(Beginning of Given information)
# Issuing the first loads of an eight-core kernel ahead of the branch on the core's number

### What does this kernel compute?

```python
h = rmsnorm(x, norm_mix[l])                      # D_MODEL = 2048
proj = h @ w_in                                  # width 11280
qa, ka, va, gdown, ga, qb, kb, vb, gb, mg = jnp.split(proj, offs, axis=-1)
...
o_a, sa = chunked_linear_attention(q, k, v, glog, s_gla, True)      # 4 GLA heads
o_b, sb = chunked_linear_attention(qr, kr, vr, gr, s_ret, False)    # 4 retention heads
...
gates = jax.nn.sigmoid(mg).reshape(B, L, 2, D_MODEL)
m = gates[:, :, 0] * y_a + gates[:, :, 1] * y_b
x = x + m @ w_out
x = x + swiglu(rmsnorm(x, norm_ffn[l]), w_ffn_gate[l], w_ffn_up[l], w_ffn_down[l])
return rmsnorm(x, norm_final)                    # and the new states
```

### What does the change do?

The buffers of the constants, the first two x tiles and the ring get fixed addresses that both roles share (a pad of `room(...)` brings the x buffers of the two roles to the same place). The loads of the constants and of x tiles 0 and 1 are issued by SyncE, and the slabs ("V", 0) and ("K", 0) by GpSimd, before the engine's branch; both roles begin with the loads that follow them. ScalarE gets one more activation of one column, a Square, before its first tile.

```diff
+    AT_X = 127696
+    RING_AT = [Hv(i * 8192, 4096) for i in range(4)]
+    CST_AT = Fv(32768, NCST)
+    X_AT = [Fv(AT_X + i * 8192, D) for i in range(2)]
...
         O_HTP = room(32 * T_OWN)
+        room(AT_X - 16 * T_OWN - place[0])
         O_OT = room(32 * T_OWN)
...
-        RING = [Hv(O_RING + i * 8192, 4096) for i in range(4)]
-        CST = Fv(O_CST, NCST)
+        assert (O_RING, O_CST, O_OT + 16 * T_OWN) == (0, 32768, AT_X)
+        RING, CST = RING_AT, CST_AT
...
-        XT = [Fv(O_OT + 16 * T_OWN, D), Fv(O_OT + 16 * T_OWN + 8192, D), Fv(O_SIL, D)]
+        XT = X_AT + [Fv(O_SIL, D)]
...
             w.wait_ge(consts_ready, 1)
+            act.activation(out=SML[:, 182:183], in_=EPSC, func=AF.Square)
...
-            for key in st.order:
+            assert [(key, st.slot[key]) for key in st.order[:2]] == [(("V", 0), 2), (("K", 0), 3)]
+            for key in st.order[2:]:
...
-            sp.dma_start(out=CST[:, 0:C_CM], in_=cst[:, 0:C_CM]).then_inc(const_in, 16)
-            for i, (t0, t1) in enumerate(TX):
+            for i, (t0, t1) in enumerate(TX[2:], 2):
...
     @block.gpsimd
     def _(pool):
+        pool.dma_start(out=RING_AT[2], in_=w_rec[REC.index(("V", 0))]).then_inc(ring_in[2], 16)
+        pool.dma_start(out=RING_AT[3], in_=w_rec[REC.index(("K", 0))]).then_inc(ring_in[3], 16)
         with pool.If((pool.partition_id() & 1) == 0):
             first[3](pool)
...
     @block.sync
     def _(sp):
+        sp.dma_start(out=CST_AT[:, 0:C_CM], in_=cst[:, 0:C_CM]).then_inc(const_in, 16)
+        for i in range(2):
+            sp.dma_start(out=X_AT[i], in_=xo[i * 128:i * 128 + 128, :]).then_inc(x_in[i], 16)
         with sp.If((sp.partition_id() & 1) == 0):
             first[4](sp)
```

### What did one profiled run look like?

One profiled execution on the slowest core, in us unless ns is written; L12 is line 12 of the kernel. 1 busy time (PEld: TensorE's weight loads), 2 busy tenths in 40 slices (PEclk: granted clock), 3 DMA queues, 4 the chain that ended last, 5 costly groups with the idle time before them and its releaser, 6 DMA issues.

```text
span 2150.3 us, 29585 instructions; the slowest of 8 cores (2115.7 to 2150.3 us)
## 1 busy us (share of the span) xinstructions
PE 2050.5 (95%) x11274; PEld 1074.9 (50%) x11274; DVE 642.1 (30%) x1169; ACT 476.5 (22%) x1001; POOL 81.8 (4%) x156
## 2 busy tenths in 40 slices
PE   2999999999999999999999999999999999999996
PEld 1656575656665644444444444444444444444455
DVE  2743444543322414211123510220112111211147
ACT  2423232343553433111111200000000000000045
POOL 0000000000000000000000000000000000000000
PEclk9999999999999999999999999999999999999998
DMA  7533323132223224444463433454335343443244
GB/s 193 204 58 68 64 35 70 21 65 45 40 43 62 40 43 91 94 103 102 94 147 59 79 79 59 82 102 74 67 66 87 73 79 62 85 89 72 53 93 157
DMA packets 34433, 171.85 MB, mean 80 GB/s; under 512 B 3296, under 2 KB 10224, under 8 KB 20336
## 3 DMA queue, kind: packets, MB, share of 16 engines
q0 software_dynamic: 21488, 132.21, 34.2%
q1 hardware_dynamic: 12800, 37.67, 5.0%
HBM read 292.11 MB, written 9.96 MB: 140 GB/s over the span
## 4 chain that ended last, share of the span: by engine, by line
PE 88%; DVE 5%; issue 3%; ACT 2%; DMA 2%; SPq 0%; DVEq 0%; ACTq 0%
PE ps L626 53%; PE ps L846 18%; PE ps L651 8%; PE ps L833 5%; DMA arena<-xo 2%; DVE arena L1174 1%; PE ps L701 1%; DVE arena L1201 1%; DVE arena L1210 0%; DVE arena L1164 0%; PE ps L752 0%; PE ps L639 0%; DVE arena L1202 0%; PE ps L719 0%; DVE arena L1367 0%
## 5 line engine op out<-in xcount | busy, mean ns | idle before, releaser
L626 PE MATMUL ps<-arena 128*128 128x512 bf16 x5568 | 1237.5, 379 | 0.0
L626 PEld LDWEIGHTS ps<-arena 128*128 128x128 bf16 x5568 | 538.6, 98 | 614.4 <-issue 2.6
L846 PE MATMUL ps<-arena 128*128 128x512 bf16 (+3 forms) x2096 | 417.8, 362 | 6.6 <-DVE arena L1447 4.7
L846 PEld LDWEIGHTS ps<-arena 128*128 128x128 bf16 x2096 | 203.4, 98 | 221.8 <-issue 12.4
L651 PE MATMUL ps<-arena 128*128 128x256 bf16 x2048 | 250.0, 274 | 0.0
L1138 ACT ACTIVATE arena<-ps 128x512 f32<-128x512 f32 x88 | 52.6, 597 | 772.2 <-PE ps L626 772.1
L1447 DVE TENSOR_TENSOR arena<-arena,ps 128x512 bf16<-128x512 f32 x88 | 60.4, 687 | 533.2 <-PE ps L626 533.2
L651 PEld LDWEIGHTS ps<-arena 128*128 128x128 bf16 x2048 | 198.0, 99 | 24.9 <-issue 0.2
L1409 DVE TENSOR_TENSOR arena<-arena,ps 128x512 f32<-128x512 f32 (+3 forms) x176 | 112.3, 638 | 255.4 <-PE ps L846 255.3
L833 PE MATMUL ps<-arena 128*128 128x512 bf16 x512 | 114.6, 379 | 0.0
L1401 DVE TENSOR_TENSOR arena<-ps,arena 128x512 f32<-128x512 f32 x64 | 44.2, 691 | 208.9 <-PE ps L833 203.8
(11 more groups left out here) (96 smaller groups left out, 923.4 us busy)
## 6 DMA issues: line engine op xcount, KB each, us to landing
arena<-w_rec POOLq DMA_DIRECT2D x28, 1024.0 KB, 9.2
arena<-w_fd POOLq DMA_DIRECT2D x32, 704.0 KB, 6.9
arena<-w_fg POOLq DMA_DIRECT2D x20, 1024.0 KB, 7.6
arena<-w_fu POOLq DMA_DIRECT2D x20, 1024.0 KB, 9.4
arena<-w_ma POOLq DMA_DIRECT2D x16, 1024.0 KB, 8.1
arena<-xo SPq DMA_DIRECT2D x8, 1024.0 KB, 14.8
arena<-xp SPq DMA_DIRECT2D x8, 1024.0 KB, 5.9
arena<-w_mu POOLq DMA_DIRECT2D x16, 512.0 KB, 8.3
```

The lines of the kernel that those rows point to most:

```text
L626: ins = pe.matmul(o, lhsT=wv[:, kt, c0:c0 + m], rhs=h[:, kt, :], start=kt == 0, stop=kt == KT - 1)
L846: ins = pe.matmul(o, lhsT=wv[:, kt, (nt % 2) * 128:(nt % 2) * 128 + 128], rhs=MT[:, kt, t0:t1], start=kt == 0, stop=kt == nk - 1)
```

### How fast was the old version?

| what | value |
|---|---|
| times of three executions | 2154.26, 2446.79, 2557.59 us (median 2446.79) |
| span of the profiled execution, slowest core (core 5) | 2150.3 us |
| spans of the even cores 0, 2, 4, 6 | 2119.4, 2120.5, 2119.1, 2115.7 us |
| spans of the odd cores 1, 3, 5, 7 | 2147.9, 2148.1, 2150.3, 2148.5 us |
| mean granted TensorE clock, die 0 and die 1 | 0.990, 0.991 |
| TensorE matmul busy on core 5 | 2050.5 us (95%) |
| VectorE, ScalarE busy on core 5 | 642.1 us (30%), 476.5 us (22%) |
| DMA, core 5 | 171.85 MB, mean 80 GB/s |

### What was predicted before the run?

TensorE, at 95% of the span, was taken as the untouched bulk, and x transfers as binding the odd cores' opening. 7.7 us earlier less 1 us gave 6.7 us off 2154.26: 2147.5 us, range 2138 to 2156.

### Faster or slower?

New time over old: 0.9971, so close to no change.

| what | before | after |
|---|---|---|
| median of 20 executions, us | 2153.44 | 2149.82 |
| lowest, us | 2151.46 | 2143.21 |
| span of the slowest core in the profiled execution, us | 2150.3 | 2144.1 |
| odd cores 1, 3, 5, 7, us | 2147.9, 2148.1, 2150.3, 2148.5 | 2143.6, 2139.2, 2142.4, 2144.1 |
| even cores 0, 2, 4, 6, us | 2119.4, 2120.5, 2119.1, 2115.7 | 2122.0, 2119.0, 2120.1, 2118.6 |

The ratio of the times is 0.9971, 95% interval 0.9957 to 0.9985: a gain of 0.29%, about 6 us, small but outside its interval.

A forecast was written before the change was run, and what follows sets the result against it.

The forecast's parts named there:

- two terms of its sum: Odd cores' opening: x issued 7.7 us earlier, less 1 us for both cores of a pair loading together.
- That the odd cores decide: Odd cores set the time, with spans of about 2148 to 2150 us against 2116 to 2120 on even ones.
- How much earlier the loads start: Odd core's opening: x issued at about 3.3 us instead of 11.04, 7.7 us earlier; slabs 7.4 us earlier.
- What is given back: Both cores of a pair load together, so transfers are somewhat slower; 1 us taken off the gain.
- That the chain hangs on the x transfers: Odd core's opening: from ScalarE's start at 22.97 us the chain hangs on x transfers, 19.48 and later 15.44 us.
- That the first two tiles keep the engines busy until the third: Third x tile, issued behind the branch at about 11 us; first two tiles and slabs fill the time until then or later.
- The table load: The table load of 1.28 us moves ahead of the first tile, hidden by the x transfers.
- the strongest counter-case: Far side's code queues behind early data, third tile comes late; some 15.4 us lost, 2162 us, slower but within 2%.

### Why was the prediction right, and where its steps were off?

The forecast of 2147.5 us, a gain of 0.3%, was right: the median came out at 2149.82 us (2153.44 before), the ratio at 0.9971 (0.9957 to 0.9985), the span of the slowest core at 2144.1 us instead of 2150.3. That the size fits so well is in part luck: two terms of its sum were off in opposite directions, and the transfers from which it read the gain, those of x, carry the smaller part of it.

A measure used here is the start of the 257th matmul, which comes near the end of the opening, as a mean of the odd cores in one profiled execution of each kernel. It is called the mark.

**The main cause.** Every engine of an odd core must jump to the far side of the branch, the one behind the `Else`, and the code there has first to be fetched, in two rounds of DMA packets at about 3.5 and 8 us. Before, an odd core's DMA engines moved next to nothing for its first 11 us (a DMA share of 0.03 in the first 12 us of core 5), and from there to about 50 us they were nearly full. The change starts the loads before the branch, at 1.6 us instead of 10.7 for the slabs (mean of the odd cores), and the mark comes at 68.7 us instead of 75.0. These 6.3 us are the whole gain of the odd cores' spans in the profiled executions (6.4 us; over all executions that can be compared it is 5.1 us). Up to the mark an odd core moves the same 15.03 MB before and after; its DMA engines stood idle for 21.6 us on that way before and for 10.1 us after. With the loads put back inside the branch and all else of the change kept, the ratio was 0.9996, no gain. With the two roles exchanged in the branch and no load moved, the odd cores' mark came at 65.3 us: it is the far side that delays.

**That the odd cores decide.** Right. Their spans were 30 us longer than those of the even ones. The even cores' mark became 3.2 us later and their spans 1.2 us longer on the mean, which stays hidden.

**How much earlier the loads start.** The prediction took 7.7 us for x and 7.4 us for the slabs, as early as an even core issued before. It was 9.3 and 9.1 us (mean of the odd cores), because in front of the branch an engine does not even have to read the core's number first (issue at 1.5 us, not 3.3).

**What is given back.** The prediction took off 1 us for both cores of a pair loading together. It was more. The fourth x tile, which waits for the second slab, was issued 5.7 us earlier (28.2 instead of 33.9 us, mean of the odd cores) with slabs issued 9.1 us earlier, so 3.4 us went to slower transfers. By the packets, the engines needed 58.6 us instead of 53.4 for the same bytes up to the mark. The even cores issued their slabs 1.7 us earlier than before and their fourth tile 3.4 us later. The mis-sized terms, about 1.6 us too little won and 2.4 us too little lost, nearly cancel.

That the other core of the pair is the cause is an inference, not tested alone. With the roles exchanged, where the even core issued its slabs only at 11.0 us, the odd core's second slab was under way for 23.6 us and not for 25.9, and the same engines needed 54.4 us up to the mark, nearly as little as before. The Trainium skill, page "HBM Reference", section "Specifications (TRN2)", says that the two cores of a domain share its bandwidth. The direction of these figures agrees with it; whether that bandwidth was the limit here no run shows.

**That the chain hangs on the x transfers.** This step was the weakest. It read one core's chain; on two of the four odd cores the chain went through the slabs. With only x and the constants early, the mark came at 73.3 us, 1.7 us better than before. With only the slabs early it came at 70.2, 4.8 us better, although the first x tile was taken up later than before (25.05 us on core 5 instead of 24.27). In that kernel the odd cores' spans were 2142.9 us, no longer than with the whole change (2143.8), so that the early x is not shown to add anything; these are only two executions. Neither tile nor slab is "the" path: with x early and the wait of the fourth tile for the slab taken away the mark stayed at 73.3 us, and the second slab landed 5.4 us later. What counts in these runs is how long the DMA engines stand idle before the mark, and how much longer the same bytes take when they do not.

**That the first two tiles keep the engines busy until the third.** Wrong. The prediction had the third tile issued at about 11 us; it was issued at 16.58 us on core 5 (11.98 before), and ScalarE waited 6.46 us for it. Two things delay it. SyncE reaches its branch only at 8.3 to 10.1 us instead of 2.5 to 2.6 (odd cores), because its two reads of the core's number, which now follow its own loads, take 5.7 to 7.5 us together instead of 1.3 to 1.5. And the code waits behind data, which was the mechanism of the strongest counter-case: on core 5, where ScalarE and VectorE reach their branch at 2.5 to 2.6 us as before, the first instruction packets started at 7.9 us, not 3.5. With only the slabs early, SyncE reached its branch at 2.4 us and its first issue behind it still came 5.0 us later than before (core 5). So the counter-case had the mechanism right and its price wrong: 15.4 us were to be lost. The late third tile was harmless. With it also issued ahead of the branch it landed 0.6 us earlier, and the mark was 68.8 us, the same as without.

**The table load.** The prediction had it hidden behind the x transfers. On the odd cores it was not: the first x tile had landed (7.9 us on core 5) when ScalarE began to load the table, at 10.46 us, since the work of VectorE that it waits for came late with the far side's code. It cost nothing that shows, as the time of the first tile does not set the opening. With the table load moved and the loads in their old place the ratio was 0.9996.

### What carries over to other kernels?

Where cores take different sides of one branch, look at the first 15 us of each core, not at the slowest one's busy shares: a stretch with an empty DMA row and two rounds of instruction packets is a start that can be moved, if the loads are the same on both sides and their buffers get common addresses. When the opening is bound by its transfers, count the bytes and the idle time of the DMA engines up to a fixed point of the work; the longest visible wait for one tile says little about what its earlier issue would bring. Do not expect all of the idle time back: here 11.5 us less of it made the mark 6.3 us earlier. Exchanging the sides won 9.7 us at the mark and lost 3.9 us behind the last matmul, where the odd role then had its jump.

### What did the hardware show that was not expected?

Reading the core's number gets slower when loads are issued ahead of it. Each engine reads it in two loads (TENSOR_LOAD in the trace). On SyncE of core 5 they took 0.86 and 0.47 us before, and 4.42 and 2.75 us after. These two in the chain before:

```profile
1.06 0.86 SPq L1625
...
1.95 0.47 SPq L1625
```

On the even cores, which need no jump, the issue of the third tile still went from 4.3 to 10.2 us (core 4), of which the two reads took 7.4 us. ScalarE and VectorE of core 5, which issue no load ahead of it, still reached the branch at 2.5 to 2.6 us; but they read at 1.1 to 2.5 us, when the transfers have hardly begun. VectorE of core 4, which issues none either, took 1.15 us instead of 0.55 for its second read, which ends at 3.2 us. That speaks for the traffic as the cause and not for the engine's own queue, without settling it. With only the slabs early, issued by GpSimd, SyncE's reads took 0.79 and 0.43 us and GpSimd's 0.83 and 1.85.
(End of Given information)
- [Exercise aim]: How many lines of the entries contain "POOLq"? Answer with a number alone.

- [Exercise response]: 6